(Material to process begins)

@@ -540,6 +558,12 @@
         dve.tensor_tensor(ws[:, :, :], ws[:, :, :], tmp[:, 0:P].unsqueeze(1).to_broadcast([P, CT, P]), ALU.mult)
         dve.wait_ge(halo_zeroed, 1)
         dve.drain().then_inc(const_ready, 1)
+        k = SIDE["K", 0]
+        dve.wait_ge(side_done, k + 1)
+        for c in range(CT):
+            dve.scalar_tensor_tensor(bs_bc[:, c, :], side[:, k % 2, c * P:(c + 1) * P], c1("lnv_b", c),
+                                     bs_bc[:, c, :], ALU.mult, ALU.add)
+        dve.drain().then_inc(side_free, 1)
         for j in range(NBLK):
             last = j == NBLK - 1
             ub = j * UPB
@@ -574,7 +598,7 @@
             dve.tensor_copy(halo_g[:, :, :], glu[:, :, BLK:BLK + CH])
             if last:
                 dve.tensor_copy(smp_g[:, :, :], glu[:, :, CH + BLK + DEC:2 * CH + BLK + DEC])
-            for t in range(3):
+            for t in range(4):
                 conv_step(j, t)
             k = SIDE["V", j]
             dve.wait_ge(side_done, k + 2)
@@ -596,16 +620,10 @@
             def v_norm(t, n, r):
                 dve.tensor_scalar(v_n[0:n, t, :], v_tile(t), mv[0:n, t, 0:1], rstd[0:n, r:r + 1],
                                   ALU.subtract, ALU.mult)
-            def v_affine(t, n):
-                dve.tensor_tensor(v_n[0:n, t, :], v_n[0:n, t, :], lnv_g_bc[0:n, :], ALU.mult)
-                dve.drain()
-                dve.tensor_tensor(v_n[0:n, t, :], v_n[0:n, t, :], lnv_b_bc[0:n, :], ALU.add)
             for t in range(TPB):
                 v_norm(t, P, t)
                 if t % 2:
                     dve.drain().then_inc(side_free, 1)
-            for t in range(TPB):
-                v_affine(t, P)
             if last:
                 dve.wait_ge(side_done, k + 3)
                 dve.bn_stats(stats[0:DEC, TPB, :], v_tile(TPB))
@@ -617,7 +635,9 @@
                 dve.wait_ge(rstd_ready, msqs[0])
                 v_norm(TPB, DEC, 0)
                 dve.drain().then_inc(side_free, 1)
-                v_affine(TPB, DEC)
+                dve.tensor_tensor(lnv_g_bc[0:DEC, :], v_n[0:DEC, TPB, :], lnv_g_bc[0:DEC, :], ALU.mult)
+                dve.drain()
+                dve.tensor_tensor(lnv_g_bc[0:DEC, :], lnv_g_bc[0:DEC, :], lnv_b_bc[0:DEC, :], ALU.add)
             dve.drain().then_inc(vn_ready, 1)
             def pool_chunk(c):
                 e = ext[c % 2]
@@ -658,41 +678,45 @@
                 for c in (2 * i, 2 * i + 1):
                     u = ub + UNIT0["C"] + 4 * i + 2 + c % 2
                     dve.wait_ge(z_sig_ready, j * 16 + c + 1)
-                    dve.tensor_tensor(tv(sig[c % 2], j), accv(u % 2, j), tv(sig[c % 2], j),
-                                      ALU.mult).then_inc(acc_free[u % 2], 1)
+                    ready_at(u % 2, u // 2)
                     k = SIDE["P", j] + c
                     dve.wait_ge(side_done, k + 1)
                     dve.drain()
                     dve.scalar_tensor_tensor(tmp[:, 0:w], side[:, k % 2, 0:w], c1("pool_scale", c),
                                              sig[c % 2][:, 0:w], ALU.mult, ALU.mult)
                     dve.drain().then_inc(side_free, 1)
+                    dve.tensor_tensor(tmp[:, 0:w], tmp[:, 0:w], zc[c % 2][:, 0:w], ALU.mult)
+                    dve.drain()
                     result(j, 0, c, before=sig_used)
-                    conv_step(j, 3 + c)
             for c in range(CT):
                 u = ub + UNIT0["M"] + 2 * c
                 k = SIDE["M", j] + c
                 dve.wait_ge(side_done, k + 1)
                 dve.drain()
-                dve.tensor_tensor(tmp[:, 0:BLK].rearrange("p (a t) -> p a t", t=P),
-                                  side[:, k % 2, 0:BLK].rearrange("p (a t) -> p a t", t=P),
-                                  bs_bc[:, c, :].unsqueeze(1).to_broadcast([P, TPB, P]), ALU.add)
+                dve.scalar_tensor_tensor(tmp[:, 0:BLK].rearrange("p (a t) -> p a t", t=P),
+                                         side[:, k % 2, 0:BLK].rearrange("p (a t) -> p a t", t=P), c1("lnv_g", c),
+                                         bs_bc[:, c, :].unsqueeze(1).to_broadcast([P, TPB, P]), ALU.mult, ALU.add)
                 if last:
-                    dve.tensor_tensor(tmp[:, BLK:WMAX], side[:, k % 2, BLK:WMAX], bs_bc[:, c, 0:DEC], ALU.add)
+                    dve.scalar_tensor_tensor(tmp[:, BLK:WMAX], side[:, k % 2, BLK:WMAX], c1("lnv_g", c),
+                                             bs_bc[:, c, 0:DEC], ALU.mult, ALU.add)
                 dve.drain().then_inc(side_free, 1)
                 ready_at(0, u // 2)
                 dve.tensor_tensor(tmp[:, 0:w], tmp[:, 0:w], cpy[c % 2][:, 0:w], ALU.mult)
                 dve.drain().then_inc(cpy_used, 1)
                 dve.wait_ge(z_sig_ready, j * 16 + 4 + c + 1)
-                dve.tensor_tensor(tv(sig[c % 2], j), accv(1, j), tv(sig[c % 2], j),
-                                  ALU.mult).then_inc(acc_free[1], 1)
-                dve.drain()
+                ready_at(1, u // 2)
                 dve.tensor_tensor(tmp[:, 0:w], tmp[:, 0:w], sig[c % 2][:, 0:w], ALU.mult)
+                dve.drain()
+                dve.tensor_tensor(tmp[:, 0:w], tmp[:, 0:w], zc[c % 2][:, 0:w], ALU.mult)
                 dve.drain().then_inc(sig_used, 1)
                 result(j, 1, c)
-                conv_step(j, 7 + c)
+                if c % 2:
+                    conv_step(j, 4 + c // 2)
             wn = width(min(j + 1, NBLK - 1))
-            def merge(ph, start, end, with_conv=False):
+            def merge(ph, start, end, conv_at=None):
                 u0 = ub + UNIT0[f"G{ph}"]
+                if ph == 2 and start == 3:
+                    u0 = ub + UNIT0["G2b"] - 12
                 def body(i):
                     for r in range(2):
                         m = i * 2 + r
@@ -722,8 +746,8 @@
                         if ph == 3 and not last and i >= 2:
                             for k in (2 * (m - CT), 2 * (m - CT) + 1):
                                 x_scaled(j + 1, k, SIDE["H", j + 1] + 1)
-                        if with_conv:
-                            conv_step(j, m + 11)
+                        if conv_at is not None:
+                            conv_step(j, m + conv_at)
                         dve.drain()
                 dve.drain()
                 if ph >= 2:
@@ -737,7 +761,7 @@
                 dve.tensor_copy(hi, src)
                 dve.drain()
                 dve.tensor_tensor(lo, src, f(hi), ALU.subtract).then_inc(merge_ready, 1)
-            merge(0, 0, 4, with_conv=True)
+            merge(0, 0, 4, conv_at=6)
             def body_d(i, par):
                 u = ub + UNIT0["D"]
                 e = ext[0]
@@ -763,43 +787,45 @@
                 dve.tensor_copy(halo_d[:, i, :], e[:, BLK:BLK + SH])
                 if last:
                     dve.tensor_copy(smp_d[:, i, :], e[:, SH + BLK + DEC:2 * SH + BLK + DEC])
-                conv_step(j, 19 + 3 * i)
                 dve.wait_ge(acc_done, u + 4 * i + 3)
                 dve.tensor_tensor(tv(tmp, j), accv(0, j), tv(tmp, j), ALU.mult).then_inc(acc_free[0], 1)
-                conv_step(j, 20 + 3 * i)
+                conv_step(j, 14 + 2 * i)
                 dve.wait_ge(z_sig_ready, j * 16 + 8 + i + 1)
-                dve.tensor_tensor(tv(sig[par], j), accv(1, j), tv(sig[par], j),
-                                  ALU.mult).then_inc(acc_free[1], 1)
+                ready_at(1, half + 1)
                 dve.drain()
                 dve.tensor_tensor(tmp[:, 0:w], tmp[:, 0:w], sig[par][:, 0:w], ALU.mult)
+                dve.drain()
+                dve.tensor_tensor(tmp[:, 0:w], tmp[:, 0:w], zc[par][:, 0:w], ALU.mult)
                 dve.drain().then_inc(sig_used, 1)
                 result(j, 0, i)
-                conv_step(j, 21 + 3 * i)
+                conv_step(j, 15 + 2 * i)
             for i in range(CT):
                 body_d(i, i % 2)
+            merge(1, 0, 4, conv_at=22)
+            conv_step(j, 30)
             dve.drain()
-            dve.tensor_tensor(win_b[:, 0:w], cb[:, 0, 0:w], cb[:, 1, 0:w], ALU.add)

(Material to process ends)

● Task brief: Check each line of the listing above. Copy it if it holds the string "subtract".

● Result for this exercise:
                                   ALU.subtract, ALU.mult)
                 dve.tensor_tensor(lo, src, f(hi), ALU.subtract).then_inc(merge_ready, 1)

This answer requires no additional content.